* **TASK STATEMENT**
Scan the entries below for the word "kernel". Copy out every line in which it occurs.

* **EXERCISE INPUT**
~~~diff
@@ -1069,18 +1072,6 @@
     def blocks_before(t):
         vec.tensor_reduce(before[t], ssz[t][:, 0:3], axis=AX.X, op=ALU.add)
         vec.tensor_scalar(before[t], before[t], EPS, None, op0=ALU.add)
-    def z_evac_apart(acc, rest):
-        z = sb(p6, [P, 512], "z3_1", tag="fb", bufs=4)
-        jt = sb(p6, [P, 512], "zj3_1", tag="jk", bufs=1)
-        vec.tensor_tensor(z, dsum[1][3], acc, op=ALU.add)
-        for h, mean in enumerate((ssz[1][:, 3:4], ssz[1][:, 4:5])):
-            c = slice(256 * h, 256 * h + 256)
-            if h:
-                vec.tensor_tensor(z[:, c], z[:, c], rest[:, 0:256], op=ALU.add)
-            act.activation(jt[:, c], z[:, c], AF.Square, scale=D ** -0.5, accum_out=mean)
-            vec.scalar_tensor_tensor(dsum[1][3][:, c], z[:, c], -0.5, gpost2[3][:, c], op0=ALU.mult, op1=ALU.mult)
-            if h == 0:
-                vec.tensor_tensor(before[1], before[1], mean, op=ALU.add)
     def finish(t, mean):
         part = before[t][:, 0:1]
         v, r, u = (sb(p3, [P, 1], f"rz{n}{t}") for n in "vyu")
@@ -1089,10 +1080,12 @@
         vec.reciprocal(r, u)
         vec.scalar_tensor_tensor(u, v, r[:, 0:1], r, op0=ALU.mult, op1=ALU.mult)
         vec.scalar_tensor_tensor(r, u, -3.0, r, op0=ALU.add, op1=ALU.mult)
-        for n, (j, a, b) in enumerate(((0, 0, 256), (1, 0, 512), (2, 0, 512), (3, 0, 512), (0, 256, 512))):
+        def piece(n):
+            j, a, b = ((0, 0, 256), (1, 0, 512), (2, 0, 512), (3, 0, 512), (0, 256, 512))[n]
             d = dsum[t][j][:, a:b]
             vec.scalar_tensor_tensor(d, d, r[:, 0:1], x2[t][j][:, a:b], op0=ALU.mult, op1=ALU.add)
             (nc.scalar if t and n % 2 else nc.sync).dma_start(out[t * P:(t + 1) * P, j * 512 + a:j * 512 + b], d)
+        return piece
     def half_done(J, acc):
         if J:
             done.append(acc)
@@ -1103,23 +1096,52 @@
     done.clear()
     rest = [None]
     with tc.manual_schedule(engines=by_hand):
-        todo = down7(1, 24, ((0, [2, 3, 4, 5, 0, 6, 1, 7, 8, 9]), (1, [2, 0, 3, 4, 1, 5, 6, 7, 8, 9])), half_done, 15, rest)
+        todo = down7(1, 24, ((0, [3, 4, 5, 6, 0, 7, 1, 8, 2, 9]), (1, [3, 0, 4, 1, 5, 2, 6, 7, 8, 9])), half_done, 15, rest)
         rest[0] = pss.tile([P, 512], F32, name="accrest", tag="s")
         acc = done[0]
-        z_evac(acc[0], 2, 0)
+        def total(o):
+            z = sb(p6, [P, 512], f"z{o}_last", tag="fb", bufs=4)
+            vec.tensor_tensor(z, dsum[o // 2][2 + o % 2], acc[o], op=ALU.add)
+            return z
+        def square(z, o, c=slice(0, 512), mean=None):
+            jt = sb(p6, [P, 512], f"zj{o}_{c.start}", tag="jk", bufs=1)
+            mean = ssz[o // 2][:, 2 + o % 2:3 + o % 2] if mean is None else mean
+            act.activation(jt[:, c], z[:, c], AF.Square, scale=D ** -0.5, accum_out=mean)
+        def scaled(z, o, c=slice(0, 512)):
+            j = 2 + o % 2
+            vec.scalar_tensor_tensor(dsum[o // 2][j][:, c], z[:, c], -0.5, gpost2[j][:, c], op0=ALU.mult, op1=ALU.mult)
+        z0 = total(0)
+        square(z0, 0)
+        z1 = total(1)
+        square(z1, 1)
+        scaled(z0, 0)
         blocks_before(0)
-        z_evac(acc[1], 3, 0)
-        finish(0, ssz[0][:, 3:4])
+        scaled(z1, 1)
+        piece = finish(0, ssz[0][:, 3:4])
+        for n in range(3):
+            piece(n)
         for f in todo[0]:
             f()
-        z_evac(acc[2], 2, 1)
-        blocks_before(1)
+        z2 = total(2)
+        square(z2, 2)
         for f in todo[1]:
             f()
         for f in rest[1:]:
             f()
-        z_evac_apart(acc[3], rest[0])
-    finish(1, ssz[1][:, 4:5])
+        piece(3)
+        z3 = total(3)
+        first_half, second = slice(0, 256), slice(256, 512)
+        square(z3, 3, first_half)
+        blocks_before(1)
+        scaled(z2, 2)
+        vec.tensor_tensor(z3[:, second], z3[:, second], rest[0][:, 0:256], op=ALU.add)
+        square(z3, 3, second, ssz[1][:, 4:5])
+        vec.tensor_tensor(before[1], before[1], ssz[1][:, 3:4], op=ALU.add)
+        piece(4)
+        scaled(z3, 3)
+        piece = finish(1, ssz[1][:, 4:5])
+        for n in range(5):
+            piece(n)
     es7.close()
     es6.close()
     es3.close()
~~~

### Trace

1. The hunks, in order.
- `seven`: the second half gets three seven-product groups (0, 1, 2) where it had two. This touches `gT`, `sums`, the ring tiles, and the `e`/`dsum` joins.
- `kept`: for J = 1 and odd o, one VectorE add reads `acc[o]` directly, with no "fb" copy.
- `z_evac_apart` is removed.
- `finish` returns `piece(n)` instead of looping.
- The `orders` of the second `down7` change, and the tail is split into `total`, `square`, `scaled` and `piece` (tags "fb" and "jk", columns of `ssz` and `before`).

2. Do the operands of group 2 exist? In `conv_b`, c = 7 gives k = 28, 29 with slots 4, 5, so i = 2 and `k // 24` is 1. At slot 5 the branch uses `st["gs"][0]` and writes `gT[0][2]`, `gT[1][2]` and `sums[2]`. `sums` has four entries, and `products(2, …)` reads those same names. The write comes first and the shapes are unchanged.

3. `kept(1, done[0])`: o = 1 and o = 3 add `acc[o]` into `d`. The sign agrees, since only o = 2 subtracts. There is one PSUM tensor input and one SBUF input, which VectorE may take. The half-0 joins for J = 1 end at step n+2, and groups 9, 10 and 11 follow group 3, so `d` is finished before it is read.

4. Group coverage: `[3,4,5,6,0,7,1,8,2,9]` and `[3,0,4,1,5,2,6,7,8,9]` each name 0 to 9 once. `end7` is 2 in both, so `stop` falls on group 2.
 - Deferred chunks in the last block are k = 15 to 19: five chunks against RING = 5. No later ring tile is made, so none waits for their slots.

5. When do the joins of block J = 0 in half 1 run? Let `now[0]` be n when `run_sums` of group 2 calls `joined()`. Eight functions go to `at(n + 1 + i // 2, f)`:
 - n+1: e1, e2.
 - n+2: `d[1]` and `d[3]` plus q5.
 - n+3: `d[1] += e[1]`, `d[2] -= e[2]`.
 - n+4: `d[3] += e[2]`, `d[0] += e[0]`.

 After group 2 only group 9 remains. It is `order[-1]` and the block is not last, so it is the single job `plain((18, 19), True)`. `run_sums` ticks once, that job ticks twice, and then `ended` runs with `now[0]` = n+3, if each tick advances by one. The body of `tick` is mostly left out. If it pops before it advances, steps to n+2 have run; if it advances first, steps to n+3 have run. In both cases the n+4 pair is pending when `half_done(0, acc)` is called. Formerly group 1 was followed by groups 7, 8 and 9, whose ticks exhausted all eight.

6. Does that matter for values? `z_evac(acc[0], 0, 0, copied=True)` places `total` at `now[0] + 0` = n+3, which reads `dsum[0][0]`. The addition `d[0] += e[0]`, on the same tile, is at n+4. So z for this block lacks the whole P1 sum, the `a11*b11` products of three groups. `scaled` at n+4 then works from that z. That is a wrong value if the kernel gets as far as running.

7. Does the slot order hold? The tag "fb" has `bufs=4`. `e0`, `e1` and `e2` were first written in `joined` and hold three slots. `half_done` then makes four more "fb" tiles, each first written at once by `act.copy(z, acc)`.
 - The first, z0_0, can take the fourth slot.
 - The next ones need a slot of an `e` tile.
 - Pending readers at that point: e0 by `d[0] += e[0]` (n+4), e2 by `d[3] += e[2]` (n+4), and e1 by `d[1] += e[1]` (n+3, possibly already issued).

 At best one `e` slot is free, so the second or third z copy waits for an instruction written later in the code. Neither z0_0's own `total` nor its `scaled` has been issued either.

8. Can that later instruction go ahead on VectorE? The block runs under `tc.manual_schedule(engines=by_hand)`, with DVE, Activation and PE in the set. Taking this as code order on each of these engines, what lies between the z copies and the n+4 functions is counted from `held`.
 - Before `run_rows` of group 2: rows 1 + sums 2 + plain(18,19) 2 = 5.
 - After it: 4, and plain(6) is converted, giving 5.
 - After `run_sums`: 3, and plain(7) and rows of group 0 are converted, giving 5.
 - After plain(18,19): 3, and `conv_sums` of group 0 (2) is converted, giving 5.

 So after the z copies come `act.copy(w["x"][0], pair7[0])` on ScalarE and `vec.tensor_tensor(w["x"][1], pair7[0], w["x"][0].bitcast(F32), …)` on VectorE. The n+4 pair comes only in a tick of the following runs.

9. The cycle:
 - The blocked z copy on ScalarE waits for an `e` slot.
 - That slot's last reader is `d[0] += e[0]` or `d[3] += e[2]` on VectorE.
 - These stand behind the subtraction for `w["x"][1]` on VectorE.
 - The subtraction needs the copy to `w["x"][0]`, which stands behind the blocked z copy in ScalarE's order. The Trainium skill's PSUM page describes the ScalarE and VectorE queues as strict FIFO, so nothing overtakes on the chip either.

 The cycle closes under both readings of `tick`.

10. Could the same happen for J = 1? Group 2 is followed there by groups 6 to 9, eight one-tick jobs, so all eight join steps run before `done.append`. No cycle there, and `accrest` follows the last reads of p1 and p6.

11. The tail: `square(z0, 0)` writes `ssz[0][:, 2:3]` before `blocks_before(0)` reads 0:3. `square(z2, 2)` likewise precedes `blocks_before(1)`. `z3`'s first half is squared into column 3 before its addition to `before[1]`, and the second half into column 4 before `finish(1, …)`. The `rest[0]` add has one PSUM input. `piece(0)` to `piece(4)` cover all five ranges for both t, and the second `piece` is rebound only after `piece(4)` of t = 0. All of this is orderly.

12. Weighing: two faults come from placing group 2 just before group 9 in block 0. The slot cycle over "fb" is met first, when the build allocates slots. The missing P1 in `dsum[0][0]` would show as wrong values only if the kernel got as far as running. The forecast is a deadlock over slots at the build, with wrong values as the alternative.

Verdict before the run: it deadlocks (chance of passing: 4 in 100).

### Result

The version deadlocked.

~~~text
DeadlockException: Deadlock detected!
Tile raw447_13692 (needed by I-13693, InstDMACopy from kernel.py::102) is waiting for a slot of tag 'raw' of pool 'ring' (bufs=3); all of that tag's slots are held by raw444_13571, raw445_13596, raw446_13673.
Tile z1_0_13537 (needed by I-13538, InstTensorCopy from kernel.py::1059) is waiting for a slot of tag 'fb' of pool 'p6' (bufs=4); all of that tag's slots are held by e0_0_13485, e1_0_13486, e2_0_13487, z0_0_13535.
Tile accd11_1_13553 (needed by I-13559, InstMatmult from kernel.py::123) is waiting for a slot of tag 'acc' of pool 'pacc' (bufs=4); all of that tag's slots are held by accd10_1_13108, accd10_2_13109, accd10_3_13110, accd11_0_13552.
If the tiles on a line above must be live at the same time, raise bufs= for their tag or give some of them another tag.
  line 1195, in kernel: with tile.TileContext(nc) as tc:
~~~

* **PROBLEM SOLUTION**
6. Does that matter for values? `z_evac(acc[0], 0, 0, copied=True)` places `total` at `now[0] + 0` = n+3, which reads `dsum[0][0]`. The addition `d[0] += e[0]`, on the same tile, is at n+4. So z for this block lacks the whole P1 sum, the `a11*b11` products of three groups. `scaled` at n+4 then works from that z. That is a wrong value if the kernel gets as far as running.
12. Weighing: two faults come from placing group 2 just before group 9 in block 0. The slot cycle over "fb" is met first, when the build allocates slots. The missing P1 in `dsum[0][0]` would show as wrong values only if the kernel got as far as running. The forecast is a deadlock over slots at the build, with wrong values as the alternative.
Tile raw447_13692 (needed by I-13693, InstDMACopy from kernel.py::102) is waiting for a slot of tag 'raw' of pool 'ring' (bufs=3); all of that tag's slots are held by raw444_13571, raw445_13596, raw446_13673.
Tile z1_0_13537 (needed by I-13538, InstTensorCopy from kernel.py::1059) is waiting for a slot of tag 'fb' of pool 'p6' (bufs=4); all of that tag's slots are held by e0_0_13485, e1_0_13486, e2_0_13487, z0_0_13535.
Tile accd11_1_13553 (needed by I-13559, InstMatmult from kernel.py::123) is waiting for a slot of tag 'acc' of pool 'pacc' (bufs=4); all of that tag's slots are held by accd10_1_13108, accd10_2_13109, accd10_3_13110, accd11_0_13552.
  line 1195, in kernel: with tile.TileContext(nc) as tc:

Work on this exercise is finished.